> **Goal of the exercise**: After locating the line that contains "589, under 606." in the data below, set down exactly that line and each one after it through the line that contains "before reuse. Consistent.", and nothing more.

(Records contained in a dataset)
◇ ◇ ◇ ◇ ◇

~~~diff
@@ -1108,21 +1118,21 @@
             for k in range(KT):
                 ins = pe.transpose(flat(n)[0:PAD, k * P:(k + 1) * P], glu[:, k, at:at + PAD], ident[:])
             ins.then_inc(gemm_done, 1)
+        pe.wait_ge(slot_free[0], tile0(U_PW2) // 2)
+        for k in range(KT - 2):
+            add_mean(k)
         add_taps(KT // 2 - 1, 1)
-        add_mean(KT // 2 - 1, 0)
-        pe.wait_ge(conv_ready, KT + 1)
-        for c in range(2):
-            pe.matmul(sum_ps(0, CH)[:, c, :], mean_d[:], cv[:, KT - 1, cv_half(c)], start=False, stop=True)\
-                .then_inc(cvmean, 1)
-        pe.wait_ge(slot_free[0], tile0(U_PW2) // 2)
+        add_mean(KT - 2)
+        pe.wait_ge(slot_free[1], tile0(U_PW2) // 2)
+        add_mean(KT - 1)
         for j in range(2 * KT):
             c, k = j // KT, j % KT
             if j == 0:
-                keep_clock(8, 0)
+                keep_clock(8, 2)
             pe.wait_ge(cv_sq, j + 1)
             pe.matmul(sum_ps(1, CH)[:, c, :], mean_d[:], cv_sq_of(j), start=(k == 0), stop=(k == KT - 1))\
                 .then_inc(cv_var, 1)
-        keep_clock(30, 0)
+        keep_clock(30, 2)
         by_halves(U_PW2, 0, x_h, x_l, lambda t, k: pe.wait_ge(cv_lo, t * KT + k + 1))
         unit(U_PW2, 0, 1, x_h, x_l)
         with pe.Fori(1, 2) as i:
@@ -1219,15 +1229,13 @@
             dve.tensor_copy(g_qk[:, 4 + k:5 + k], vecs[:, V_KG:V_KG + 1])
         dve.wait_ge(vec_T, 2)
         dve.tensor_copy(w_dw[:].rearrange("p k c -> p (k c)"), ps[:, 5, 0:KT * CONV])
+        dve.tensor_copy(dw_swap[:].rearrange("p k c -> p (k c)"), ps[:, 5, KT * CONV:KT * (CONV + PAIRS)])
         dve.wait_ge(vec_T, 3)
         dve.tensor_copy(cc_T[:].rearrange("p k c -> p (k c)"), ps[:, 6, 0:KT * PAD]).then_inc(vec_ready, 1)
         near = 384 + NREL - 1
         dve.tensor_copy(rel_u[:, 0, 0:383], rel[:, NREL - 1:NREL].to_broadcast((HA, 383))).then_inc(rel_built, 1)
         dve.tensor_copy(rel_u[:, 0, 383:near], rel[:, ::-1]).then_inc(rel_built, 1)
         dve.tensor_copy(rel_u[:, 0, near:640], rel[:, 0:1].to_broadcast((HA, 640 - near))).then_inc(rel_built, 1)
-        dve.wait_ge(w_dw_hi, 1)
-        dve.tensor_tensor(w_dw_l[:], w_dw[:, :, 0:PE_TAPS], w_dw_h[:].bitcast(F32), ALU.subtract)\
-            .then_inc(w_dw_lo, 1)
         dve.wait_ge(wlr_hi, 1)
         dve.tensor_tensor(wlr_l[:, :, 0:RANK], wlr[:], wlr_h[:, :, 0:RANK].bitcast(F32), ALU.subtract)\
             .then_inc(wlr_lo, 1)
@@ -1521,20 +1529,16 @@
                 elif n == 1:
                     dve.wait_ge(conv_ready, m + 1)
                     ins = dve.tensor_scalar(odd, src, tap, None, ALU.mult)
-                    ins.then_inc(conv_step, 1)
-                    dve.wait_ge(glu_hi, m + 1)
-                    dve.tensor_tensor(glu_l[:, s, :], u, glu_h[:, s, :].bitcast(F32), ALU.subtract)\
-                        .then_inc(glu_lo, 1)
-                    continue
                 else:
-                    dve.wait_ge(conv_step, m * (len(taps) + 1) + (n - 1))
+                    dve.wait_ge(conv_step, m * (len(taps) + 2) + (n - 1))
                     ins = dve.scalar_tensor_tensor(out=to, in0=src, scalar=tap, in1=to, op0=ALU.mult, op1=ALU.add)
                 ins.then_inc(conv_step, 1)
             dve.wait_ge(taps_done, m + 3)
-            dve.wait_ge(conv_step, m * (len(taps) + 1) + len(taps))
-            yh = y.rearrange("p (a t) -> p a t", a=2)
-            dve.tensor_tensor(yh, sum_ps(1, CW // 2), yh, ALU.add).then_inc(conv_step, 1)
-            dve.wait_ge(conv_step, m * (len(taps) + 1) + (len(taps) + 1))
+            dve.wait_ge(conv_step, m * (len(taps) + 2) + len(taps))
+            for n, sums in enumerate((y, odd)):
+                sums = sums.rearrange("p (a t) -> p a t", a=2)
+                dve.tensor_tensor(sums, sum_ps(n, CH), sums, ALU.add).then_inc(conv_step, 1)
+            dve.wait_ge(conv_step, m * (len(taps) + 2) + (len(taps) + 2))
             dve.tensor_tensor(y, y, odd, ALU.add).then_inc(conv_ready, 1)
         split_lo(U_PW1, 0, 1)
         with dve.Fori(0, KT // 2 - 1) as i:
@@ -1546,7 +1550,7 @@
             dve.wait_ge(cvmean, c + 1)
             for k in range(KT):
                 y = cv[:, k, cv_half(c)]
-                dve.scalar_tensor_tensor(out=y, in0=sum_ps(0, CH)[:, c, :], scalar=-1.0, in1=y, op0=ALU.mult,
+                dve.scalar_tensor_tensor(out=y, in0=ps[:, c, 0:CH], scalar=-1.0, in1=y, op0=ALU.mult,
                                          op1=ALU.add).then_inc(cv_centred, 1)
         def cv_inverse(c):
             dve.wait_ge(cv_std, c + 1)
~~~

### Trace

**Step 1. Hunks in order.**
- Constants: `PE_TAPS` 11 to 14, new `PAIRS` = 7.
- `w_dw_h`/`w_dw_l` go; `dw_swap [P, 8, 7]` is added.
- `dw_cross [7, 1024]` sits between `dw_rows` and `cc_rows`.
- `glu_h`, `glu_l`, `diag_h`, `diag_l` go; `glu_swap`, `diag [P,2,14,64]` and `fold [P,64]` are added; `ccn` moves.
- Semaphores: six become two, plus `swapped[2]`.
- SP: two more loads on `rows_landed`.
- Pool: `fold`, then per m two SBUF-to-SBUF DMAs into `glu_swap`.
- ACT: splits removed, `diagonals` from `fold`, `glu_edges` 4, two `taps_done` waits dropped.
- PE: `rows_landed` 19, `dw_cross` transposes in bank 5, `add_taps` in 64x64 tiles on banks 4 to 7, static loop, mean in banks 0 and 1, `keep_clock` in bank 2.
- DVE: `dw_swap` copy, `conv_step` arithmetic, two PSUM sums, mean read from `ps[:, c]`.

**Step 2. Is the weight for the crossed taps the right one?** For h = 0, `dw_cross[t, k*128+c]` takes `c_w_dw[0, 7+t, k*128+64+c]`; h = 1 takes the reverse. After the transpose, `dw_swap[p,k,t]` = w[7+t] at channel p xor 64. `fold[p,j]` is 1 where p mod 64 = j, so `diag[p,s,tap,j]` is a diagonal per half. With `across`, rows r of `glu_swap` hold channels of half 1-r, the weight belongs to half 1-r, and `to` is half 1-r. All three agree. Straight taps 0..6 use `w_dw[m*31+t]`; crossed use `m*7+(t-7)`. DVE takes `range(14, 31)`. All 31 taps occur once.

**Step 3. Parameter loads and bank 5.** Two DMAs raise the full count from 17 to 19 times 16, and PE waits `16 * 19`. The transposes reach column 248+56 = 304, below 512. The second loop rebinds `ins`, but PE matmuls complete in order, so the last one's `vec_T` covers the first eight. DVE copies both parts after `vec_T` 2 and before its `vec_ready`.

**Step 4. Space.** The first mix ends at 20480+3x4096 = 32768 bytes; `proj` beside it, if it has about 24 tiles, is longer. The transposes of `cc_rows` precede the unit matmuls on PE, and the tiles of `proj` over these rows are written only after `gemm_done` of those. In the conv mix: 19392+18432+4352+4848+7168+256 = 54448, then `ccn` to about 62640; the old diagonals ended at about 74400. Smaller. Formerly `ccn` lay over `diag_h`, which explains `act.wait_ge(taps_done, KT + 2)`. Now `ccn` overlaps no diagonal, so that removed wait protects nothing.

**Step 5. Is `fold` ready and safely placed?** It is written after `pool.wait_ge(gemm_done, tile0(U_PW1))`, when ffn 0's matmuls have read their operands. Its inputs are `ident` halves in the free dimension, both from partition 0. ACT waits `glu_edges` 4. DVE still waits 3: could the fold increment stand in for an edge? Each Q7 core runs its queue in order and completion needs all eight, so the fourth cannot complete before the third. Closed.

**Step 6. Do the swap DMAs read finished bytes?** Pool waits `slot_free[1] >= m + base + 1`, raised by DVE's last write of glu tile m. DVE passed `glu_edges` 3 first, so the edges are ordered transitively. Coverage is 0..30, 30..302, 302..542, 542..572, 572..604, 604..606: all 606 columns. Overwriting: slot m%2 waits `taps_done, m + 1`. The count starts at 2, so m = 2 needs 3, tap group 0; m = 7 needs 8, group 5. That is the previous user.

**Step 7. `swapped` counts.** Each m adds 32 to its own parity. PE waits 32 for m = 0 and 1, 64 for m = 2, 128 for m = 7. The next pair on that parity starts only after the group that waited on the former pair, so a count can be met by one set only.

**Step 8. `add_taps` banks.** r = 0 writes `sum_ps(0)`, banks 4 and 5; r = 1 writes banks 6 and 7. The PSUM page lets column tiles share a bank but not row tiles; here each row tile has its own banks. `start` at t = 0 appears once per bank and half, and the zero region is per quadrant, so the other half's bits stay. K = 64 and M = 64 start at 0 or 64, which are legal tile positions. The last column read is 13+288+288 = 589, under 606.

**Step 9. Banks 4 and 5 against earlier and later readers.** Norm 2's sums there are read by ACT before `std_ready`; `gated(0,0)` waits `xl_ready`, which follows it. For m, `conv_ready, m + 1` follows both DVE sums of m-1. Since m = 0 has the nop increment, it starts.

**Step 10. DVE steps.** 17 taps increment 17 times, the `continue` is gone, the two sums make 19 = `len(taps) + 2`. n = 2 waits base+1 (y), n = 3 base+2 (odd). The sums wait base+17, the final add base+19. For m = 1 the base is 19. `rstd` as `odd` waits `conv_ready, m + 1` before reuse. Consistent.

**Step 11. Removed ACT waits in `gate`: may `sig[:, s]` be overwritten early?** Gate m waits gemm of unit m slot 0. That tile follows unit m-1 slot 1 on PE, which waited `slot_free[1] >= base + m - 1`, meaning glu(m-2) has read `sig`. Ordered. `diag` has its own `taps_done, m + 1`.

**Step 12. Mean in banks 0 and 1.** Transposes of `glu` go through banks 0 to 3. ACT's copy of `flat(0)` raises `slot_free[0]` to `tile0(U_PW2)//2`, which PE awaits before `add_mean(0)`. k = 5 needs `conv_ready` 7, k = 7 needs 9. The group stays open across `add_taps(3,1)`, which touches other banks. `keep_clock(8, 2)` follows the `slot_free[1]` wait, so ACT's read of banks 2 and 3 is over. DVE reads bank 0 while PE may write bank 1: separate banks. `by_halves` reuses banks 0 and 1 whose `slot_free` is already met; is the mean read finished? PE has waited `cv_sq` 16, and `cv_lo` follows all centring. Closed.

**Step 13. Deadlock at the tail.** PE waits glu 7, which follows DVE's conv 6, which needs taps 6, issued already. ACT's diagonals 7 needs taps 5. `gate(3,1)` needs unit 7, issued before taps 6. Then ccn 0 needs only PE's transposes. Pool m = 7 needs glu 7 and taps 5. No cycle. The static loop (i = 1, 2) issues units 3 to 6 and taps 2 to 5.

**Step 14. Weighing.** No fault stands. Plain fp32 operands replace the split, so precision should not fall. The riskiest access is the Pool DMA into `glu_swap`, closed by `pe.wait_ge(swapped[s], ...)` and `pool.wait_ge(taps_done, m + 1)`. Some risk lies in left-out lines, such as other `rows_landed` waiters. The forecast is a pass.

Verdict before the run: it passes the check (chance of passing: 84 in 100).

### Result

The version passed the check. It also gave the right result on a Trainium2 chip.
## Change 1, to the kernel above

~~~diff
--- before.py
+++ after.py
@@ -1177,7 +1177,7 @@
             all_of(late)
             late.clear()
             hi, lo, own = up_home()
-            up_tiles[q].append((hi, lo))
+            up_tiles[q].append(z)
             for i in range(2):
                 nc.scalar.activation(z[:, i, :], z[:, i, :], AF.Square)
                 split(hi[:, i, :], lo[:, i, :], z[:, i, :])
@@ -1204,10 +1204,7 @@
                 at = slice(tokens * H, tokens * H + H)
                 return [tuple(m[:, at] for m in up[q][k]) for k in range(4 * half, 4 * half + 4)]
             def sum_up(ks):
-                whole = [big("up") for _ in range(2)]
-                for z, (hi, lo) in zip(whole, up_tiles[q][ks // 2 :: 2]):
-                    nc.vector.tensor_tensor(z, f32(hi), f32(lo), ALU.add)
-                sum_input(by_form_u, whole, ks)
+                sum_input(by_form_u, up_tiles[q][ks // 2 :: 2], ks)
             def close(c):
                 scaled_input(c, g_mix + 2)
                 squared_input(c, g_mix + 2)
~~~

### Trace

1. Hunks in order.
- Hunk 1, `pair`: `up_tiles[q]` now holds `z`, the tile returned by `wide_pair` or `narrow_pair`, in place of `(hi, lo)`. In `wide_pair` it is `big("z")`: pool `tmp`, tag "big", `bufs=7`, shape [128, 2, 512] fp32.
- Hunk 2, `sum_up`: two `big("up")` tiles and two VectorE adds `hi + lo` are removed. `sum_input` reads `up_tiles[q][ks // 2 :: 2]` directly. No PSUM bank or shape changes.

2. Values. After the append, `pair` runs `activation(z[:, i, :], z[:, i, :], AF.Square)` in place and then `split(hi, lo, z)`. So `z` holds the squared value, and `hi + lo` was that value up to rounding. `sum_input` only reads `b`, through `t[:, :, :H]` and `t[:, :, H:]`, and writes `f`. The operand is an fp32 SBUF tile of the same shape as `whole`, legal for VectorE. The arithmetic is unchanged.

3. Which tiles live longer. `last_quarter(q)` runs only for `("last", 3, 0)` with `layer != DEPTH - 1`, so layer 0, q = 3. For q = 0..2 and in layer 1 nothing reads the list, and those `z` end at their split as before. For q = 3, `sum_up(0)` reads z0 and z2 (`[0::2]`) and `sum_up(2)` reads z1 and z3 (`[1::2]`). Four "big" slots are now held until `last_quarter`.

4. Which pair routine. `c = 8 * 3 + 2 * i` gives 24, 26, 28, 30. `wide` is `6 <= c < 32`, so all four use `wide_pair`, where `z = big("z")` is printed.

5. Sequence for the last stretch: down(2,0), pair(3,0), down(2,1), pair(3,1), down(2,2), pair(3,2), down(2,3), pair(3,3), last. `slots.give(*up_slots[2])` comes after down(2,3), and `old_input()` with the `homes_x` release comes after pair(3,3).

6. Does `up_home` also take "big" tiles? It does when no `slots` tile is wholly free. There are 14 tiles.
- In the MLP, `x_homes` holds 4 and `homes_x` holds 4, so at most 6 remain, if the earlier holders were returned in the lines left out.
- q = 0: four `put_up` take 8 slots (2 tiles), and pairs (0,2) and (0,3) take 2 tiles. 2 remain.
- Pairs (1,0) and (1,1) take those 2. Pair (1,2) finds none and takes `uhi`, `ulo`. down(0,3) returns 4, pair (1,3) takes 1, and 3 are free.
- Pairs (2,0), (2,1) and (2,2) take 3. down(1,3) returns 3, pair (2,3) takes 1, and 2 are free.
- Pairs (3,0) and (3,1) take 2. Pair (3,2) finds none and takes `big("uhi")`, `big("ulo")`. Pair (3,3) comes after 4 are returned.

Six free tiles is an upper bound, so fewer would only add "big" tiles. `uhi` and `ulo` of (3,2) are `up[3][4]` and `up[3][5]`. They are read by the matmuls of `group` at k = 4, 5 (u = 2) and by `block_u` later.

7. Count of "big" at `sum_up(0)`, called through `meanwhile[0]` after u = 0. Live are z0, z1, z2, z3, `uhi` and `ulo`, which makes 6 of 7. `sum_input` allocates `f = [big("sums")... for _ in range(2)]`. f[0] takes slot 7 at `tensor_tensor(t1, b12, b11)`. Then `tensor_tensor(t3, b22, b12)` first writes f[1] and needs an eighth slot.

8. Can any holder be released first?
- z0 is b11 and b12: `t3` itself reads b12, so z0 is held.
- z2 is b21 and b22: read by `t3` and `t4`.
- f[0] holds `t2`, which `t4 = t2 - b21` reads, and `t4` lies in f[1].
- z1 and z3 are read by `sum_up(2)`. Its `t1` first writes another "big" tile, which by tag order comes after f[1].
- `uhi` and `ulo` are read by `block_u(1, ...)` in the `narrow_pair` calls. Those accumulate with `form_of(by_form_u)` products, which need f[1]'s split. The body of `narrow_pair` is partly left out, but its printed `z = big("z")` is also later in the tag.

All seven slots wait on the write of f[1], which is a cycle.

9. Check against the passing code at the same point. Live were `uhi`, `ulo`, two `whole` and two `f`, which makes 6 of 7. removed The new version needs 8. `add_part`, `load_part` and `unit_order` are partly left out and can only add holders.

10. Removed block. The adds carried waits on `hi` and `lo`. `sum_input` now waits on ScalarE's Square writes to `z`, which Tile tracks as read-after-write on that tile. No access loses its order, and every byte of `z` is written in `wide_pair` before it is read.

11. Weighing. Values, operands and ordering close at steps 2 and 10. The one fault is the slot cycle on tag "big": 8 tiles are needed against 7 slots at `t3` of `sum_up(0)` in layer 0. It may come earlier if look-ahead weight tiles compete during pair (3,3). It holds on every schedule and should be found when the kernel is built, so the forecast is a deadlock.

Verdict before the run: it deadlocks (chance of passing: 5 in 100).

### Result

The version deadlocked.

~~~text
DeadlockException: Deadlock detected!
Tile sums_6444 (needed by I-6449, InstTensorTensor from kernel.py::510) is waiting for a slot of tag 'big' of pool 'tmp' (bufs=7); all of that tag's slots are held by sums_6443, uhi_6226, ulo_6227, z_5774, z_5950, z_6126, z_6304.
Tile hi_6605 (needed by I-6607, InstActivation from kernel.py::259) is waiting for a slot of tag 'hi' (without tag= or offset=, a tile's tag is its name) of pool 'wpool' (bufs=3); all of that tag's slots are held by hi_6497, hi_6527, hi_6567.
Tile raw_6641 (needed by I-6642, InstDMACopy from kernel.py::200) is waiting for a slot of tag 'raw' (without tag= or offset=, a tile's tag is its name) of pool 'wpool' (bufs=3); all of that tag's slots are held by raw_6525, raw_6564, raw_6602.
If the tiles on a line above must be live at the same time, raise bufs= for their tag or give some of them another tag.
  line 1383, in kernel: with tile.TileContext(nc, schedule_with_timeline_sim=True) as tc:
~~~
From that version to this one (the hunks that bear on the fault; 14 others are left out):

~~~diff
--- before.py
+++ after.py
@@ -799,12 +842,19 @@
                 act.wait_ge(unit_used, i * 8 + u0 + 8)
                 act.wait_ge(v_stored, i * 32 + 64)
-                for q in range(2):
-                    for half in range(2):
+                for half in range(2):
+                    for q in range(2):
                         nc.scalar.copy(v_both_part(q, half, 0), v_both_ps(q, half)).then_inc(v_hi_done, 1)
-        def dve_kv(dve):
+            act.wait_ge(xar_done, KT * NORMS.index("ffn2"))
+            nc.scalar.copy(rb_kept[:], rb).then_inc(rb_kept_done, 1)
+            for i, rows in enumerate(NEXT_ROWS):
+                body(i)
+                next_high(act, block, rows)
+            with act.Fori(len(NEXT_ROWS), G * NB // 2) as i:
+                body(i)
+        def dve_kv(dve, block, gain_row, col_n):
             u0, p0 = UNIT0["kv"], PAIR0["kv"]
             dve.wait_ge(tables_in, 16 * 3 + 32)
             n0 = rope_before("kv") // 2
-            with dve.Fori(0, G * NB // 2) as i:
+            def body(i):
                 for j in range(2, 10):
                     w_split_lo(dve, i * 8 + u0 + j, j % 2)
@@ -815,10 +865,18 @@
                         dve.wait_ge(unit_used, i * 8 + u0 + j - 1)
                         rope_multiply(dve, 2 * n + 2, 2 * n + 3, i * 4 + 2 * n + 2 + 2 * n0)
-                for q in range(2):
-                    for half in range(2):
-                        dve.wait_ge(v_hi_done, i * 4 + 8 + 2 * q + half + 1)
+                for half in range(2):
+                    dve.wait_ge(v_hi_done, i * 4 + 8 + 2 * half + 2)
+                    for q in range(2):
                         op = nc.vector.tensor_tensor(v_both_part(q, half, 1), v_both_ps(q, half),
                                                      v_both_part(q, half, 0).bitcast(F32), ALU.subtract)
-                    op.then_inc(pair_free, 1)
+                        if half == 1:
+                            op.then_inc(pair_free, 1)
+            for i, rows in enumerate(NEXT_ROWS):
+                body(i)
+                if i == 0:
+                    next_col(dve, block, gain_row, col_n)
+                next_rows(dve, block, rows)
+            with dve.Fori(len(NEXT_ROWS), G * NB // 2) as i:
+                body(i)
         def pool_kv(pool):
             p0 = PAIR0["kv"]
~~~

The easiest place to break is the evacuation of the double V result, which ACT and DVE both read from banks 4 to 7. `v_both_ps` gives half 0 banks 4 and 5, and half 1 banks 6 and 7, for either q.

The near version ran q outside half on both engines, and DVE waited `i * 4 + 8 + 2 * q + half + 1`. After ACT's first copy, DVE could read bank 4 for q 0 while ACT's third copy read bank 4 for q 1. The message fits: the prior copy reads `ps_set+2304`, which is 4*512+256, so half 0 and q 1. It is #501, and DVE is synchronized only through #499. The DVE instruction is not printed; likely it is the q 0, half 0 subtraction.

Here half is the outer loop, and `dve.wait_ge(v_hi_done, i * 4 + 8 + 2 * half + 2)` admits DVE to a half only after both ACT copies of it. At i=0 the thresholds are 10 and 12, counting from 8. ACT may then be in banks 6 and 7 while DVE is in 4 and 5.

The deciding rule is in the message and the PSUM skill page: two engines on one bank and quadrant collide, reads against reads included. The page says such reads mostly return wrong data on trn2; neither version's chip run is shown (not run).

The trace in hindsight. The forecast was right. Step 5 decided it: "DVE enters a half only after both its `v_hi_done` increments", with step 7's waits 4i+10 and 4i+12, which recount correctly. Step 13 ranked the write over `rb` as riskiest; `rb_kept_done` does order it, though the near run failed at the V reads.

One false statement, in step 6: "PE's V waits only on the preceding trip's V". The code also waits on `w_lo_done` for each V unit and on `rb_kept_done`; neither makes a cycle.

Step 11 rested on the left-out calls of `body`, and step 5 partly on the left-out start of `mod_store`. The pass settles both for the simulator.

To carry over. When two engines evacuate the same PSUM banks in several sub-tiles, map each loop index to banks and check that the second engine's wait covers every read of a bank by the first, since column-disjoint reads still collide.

◇ ◇ ◇ ◇ ◇

> **Written reply**:
**Step 8. `add_taps` banks.** r = 0 writes `sum_ps(0)`, banks 4 and 5; r = 1 writes banks 6 and 7. The PSUM page lets column tiles share a bank but not row tiles; here each row tile has its own banks. `start` at t = 0 appears once per bank and half, and the zero region is per quadrant, so the other half's bits stay. K = 64 and M = 64 start at 0 or 64, which are legal tile positions. The last column read is 13+288+288 = 589, under 606.

**Step 9. Banks 4 and 5 against earlier and later readers.** Norm 2's sums there are read by ACT before `std_ready`; `gated(0,0)` waits `xl_ready`, which follows it. For m, `conv_ready, m + 1` follows both DVE sums of m-1. Since m = 0 has the nop increment, it starts.

**Step 10. DVE steps.** 17 taps increment 17 times, the `continue` is gone, the two sums make 19 = `len(taps) + 2`. n = 2 waits base+1 (y), n = 3 base+2 (odd). The sums wait base+17, the final add base+19. For m = 1 the base is 19. `rstd` as `odd` waits `conv_ready, m + 1` before reuse. Consistent.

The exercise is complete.